[Available data — start]
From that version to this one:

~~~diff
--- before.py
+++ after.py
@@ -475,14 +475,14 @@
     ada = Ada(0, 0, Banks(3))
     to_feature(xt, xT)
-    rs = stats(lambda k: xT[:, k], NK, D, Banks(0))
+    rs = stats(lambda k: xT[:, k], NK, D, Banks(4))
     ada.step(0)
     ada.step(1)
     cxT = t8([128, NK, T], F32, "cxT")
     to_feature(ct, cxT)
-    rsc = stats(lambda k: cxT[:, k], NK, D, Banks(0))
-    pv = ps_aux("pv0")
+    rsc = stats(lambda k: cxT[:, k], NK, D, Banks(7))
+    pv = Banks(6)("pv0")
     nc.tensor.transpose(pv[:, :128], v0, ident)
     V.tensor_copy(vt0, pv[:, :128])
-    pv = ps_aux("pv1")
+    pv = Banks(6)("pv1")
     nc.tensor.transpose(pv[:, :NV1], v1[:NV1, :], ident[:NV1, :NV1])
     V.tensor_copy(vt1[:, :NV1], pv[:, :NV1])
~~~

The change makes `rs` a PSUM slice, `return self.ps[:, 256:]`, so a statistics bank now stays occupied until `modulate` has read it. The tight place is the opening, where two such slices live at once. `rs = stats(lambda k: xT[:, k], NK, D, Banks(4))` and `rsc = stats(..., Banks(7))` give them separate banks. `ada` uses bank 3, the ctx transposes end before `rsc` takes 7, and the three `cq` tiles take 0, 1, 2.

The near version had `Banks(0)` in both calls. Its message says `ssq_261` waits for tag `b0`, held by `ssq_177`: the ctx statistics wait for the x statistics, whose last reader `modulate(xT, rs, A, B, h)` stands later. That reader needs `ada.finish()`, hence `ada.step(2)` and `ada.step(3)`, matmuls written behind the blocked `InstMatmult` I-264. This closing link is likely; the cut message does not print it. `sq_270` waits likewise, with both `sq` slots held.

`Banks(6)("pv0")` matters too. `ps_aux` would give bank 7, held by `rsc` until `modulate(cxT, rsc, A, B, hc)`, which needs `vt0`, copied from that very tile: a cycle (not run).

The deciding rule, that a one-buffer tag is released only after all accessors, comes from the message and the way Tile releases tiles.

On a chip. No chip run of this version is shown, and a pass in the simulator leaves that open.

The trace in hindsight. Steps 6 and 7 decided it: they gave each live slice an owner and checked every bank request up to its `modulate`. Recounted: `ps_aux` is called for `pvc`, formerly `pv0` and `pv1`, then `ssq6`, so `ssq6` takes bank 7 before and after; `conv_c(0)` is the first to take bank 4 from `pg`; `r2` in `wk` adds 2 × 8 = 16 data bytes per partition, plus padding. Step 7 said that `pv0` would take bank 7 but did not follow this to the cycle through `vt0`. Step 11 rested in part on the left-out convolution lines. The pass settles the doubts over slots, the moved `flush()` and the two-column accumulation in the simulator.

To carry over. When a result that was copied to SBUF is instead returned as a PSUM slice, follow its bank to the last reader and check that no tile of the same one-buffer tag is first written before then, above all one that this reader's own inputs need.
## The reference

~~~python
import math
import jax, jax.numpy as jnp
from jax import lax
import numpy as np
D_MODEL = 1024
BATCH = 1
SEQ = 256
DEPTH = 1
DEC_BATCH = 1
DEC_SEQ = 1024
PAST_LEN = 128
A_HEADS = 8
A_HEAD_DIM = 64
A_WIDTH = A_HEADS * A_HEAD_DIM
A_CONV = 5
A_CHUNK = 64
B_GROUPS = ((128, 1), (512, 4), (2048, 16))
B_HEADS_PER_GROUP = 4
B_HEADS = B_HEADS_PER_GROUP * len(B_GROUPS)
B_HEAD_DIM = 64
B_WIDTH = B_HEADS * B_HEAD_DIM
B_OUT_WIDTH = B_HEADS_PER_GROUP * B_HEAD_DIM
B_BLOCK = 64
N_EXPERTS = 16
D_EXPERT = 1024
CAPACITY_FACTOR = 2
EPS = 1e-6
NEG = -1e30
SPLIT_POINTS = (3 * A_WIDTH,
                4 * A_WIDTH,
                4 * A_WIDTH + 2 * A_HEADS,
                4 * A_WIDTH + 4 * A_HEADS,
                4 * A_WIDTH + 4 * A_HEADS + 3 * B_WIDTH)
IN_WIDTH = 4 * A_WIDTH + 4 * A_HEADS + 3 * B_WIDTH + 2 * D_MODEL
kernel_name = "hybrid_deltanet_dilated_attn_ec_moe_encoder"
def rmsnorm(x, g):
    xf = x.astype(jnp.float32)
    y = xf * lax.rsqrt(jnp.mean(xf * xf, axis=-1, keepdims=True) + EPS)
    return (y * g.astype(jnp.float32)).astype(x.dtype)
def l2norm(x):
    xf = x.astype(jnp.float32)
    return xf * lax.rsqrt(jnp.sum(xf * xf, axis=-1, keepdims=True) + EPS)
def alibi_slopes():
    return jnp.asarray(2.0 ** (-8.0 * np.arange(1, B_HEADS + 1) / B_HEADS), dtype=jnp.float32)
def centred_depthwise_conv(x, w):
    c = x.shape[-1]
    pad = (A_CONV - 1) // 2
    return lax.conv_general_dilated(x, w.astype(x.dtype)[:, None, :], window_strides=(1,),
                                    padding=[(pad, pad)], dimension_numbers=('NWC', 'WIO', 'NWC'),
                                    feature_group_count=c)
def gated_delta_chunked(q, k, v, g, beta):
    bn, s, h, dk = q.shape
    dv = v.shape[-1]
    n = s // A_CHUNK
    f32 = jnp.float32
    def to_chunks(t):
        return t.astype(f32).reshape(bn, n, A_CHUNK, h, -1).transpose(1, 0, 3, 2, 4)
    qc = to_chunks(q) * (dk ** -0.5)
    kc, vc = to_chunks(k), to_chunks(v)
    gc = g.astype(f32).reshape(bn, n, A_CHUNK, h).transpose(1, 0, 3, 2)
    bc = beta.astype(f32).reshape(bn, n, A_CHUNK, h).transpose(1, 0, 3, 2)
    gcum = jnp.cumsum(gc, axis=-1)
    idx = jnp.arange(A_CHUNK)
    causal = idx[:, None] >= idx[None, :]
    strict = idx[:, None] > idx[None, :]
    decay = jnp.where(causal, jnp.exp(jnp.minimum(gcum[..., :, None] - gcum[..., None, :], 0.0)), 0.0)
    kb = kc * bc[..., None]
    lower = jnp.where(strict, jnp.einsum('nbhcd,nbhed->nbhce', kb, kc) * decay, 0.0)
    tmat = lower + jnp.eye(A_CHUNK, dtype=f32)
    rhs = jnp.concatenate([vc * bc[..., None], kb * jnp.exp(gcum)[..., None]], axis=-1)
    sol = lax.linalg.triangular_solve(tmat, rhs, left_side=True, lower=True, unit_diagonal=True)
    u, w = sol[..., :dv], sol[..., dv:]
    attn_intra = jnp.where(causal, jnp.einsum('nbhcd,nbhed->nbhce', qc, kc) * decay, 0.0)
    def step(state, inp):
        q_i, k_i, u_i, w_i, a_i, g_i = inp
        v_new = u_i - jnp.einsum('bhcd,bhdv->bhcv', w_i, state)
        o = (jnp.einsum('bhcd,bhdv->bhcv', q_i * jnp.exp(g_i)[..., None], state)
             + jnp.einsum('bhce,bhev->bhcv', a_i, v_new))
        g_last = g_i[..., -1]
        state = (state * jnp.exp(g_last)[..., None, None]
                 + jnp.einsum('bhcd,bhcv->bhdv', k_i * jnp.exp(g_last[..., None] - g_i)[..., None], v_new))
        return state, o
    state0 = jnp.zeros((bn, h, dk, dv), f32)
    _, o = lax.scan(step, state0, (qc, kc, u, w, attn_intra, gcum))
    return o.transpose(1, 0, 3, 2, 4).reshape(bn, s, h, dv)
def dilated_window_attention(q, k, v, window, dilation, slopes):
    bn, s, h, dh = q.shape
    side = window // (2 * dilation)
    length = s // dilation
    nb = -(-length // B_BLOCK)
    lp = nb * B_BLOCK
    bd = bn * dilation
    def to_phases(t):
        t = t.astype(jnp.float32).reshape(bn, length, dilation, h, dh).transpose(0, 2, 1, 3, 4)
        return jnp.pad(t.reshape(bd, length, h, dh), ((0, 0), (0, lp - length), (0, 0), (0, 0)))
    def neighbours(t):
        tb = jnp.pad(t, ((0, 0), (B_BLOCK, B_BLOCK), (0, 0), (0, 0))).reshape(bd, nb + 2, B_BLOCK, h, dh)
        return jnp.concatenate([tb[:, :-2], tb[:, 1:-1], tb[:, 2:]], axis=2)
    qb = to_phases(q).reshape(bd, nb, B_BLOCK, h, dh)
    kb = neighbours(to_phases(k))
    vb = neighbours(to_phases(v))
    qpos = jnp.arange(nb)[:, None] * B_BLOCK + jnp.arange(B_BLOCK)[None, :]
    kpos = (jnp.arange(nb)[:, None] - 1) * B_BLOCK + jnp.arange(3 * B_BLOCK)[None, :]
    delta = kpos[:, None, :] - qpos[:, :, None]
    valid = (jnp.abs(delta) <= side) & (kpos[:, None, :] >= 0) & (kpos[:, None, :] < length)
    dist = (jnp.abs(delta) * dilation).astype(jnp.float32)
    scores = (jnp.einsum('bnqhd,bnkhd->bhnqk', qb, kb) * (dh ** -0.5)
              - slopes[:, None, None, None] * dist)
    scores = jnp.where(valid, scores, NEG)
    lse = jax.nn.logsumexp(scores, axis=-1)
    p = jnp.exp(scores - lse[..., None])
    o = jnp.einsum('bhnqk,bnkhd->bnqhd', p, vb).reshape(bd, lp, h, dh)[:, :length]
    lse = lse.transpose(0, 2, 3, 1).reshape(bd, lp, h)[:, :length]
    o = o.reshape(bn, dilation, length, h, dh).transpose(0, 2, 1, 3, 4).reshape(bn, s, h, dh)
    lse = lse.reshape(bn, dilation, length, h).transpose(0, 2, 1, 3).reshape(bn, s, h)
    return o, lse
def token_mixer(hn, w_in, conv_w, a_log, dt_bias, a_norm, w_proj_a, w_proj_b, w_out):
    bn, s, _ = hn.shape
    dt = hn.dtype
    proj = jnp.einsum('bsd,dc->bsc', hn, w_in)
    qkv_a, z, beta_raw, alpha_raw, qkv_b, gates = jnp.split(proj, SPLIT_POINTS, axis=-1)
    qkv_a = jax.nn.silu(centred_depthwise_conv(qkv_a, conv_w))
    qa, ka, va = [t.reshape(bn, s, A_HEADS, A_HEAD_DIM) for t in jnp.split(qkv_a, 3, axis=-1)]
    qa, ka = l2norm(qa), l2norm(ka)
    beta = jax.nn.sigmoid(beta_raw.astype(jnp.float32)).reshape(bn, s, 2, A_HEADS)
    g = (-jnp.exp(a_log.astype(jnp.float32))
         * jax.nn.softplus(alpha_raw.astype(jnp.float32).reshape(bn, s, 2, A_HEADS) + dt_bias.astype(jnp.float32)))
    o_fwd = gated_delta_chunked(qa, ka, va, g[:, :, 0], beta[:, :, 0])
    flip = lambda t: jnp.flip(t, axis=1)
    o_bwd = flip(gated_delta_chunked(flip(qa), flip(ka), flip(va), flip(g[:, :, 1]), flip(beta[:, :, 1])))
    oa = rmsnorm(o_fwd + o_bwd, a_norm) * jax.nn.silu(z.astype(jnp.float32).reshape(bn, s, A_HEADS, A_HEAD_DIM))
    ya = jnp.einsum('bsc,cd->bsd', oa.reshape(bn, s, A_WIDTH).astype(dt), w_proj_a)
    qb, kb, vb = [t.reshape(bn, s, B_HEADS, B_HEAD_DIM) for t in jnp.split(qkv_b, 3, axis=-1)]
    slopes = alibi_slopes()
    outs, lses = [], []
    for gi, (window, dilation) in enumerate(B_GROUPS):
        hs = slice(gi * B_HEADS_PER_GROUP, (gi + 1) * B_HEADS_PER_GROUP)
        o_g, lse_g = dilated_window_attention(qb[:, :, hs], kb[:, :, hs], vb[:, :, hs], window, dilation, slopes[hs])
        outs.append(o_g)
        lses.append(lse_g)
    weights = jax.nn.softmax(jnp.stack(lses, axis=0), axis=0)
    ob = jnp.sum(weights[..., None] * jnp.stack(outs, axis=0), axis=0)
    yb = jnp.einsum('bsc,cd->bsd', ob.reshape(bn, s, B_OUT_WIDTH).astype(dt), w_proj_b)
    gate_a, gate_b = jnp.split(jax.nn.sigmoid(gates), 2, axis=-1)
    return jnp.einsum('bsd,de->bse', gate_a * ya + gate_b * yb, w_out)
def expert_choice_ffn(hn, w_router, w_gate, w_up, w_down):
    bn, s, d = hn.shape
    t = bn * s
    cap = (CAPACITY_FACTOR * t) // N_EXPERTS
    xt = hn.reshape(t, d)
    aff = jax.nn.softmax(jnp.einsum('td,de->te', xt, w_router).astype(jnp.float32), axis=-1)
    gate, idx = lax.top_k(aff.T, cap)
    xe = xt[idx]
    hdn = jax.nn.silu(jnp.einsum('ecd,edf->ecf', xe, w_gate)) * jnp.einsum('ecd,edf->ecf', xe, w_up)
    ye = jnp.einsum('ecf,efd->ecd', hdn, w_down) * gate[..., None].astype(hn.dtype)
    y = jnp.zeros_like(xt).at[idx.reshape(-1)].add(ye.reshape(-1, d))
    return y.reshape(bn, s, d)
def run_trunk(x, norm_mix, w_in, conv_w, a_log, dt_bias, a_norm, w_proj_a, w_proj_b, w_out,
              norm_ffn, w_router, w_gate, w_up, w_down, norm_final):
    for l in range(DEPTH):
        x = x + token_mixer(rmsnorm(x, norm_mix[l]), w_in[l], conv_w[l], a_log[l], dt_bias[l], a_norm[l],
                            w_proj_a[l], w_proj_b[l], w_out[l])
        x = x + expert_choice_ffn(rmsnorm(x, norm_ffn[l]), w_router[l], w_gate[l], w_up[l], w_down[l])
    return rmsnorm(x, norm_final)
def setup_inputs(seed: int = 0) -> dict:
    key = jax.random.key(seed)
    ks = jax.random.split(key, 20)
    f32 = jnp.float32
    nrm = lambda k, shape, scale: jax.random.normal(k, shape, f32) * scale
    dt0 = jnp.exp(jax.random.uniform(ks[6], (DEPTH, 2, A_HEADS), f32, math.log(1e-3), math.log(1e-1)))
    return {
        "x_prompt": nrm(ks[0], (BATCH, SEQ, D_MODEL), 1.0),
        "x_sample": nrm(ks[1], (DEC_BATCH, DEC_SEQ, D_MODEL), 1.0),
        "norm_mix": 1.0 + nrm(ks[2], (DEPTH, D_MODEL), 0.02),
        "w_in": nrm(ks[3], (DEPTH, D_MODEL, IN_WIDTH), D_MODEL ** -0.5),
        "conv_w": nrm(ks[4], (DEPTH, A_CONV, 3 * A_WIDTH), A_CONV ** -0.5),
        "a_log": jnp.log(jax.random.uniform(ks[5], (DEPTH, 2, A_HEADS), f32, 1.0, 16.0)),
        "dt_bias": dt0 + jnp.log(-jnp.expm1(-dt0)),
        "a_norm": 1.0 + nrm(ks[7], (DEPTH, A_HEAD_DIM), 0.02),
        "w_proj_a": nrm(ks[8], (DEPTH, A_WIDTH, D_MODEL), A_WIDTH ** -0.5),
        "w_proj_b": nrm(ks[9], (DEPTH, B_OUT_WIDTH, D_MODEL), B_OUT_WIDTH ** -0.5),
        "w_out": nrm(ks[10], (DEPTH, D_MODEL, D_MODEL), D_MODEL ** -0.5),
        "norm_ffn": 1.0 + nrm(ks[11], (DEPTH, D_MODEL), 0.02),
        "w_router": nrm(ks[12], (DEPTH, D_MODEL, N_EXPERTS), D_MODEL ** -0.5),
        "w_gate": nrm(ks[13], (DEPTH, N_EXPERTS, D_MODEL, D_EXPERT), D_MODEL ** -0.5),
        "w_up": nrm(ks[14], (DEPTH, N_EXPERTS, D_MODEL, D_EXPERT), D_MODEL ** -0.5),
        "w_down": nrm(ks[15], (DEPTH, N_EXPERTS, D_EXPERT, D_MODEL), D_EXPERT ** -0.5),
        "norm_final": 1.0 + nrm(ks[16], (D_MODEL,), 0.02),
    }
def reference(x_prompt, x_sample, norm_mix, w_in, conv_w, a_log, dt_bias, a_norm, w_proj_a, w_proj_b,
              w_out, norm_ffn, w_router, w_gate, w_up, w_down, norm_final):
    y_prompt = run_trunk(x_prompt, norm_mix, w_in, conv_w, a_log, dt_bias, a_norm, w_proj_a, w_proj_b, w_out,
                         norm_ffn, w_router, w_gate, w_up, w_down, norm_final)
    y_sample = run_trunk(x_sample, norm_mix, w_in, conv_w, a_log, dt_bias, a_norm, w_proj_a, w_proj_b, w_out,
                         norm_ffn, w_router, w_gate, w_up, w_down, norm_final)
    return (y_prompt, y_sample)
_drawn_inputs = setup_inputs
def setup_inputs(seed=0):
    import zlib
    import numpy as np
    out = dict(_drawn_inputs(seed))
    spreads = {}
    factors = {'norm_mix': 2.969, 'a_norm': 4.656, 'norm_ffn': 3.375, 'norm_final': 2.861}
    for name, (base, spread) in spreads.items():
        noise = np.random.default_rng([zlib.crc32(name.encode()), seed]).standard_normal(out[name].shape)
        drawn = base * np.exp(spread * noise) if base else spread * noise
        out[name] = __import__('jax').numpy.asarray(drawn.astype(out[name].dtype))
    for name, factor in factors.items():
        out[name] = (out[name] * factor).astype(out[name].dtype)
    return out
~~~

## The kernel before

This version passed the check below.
[Available data — finish]
#### [What needs to be done]
Count how many lines above carry the word "held". Only the number is required.

#### [Solution for this problem]
2